══ Entries provided
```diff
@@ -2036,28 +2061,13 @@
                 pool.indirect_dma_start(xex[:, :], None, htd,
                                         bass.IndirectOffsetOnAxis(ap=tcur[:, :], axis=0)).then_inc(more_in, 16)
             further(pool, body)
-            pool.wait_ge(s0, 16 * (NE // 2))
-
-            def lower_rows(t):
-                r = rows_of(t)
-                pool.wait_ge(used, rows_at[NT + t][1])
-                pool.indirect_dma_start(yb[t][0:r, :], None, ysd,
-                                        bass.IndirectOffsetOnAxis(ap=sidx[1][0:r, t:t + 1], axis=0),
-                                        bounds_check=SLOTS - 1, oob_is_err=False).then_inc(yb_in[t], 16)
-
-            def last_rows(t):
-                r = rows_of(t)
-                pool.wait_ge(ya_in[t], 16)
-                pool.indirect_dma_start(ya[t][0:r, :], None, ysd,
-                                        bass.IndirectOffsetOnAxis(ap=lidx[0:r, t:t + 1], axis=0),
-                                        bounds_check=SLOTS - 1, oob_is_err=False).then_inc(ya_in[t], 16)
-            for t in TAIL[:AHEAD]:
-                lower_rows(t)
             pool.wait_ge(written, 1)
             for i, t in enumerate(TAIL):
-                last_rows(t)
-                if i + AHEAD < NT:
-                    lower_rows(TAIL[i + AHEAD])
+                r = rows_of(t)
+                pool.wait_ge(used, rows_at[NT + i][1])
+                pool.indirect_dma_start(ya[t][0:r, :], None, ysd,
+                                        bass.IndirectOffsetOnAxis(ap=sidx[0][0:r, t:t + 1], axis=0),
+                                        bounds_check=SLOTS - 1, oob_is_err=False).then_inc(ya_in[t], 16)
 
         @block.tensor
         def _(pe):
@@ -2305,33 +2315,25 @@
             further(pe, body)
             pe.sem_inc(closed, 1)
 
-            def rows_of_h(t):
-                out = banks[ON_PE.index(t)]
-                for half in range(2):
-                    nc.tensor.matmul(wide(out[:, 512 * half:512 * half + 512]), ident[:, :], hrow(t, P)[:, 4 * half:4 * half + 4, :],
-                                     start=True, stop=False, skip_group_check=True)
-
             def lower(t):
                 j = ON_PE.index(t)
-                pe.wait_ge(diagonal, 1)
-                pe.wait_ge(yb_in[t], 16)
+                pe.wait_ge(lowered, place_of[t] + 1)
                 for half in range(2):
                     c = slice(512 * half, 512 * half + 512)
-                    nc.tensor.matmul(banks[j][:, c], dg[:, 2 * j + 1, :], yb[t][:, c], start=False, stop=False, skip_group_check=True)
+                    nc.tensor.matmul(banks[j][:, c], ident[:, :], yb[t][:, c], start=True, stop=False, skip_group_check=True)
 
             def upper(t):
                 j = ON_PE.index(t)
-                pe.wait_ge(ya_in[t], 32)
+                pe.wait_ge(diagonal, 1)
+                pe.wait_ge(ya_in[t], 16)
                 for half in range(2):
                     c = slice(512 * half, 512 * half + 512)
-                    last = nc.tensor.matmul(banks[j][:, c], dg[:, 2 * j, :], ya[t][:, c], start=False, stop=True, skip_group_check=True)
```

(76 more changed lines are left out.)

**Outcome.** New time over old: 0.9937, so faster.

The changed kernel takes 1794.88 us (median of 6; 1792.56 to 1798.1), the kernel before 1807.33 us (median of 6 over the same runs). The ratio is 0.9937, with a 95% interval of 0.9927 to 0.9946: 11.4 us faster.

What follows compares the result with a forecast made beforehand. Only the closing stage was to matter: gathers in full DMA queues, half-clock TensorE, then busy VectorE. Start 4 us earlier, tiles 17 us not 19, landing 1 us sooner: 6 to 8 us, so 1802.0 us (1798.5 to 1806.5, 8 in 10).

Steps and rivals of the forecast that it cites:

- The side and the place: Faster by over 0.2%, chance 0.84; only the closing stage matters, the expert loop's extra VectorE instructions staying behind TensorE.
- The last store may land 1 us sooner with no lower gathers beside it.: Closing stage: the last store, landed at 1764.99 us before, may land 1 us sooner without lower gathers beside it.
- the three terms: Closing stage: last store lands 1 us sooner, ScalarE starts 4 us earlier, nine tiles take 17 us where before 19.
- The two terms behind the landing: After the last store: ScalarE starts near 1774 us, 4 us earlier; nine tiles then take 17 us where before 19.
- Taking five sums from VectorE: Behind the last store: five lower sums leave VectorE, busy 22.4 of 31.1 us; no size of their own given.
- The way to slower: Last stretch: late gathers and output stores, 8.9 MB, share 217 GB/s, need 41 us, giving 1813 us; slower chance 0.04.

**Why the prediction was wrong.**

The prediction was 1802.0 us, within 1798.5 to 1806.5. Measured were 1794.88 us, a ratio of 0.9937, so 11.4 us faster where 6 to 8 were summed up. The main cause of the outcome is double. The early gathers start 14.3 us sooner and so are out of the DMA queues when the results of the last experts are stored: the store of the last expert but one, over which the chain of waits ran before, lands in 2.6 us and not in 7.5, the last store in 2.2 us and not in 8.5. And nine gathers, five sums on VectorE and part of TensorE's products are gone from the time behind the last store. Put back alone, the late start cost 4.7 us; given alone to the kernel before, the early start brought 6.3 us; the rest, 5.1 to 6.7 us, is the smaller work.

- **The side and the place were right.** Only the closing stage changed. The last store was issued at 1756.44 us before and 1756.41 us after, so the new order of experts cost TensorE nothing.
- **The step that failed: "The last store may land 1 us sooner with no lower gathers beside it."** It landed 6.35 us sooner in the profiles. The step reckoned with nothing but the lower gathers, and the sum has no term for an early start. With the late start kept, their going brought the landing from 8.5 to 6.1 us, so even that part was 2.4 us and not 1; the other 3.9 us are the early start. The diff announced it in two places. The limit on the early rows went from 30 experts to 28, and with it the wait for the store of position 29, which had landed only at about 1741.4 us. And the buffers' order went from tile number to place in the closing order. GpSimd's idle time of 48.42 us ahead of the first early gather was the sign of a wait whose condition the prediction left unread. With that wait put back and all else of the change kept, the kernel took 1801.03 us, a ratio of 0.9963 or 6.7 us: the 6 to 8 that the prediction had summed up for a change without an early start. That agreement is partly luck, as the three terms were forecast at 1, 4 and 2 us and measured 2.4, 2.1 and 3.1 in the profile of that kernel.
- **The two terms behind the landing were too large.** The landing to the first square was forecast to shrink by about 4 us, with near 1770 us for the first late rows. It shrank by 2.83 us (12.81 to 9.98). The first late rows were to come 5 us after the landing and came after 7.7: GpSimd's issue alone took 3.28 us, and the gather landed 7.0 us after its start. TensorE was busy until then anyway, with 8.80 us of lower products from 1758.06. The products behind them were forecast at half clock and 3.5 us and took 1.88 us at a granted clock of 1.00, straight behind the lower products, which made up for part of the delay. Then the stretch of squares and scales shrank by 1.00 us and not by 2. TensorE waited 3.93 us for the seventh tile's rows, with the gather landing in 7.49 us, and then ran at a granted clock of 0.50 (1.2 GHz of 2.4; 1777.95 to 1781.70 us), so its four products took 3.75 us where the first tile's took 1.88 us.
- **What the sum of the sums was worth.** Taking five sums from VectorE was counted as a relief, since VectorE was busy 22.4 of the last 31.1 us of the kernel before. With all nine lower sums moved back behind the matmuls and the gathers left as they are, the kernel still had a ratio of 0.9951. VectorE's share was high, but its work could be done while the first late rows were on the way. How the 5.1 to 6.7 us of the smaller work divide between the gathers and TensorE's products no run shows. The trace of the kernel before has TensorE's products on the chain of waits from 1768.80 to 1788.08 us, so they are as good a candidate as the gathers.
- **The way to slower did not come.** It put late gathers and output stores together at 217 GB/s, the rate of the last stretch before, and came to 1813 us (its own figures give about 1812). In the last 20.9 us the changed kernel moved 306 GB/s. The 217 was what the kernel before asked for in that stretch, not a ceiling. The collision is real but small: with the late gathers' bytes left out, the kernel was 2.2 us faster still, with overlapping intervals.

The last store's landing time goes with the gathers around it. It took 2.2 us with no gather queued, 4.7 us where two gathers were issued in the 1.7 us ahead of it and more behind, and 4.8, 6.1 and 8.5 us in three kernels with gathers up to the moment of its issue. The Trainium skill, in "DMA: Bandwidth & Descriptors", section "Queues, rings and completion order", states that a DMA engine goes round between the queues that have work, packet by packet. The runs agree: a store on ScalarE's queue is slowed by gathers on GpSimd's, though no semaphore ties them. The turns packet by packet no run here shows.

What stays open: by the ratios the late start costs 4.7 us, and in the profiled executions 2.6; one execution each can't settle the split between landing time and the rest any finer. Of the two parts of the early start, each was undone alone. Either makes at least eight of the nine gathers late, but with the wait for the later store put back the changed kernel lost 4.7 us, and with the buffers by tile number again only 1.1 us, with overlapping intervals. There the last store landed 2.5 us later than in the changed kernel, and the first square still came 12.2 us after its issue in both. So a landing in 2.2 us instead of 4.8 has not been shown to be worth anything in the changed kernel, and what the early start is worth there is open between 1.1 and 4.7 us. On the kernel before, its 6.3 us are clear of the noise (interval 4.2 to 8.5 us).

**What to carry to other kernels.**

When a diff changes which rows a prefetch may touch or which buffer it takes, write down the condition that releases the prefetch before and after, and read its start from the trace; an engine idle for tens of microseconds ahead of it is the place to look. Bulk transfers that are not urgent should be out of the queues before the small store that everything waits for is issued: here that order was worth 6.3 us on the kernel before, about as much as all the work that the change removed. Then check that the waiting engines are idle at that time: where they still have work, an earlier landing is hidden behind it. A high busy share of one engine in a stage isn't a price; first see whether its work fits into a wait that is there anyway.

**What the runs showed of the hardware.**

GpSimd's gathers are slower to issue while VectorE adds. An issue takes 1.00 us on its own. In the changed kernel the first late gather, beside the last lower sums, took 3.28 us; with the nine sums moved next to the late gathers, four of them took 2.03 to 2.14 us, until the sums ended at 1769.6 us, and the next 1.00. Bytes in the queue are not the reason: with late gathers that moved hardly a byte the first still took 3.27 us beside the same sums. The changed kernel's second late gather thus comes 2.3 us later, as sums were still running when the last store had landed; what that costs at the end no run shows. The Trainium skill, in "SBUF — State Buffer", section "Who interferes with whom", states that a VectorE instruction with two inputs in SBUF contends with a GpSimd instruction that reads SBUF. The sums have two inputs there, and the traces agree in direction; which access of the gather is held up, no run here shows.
════
**Work request**
Only a number is wanted here: how many lines of the data hold the string "tiles".

**Answer to this exercise**
3